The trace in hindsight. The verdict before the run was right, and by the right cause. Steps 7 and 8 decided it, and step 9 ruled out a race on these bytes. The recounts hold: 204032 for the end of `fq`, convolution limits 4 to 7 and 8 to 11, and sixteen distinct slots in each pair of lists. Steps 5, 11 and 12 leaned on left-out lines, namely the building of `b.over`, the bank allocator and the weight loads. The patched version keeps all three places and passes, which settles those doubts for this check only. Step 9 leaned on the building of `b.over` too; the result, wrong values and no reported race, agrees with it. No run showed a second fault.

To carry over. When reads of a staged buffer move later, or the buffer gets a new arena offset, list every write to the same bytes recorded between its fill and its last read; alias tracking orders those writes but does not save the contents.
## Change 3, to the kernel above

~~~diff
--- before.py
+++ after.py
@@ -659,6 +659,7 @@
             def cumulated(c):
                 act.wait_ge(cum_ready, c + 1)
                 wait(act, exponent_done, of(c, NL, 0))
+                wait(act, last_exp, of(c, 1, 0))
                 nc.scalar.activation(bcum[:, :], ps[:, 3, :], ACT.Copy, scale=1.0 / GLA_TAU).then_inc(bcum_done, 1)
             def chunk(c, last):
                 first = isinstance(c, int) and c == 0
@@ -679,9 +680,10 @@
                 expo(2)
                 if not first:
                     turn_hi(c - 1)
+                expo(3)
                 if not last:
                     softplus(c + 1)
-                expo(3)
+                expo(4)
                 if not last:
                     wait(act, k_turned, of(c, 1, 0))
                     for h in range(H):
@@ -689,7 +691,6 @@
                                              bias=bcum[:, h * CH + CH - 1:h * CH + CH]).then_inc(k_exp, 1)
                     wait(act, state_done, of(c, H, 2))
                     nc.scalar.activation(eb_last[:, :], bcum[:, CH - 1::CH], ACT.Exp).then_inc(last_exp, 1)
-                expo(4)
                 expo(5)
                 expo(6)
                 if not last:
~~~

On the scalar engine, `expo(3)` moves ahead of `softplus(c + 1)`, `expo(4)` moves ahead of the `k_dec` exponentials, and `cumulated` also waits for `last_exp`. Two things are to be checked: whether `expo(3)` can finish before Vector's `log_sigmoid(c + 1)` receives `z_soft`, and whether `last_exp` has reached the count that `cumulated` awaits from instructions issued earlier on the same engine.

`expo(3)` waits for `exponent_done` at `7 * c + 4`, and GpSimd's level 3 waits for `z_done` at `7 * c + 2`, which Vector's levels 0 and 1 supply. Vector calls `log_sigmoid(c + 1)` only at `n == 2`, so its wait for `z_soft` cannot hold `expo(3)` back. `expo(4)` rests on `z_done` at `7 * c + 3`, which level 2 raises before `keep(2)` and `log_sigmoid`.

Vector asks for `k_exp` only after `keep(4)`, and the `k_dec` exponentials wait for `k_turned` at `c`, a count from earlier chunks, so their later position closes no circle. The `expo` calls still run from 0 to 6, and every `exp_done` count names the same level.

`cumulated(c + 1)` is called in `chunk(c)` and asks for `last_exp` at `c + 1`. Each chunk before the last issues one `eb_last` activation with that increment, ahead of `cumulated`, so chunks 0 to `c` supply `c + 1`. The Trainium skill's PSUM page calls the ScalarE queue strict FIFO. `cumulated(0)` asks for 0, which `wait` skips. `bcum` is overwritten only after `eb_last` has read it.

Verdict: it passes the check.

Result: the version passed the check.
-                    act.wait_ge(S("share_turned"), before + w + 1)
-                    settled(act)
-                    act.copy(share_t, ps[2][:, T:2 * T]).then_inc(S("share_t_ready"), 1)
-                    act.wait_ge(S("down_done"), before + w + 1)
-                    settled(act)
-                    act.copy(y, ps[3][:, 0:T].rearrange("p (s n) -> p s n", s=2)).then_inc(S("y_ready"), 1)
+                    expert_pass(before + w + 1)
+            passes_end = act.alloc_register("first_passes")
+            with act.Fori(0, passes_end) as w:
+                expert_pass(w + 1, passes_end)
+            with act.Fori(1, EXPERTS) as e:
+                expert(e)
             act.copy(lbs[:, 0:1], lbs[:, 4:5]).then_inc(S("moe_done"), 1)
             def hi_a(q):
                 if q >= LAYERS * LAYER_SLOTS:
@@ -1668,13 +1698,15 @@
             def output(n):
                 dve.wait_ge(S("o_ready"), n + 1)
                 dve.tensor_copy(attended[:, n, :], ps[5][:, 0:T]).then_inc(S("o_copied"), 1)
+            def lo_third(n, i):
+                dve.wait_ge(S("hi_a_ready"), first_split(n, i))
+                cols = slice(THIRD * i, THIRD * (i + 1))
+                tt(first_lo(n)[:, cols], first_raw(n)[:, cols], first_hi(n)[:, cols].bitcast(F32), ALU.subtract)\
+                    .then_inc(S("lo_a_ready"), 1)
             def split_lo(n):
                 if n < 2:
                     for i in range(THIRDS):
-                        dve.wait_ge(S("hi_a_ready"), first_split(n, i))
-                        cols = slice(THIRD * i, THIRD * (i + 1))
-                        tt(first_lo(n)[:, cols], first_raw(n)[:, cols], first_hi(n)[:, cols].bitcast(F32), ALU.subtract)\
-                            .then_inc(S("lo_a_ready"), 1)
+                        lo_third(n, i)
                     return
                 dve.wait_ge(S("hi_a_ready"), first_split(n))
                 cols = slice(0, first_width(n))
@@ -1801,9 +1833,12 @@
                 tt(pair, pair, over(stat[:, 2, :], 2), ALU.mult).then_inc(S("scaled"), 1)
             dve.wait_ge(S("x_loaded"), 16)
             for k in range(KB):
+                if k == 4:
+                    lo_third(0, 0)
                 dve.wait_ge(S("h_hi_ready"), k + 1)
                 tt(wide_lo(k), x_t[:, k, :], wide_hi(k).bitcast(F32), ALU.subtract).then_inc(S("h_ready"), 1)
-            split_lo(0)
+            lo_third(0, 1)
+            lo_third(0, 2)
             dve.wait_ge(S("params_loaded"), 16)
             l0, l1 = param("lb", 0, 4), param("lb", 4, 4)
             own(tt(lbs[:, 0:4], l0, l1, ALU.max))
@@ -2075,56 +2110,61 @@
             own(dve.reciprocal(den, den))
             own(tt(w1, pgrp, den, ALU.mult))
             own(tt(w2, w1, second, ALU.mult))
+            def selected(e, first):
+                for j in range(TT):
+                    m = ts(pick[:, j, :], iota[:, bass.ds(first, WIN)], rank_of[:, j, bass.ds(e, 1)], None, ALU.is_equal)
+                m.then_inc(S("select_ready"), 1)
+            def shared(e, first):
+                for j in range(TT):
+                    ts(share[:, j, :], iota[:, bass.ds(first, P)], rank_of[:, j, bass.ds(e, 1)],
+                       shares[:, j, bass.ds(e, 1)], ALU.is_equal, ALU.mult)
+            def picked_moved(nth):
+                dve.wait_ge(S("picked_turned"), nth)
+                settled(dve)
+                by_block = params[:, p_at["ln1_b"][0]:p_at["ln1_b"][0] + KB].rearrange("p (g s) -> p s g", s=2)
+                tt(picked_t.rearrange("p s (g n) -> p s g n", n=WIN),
==================================================
* _Exercise description_
Working through the records above, copy each line in which "iota" is found.

* _Completed exercise_
+                    m = ts(pick[:, j, :], iota[:, bass.ds(first, WIN)], rank_of[:, j, bass.ds(e, 1)], None, ALU.is_equal)
+                    ts(share[:, j, :], iota[:, bass.ds(first, P)], rank_of[:, j, bass.ds(e, 1)],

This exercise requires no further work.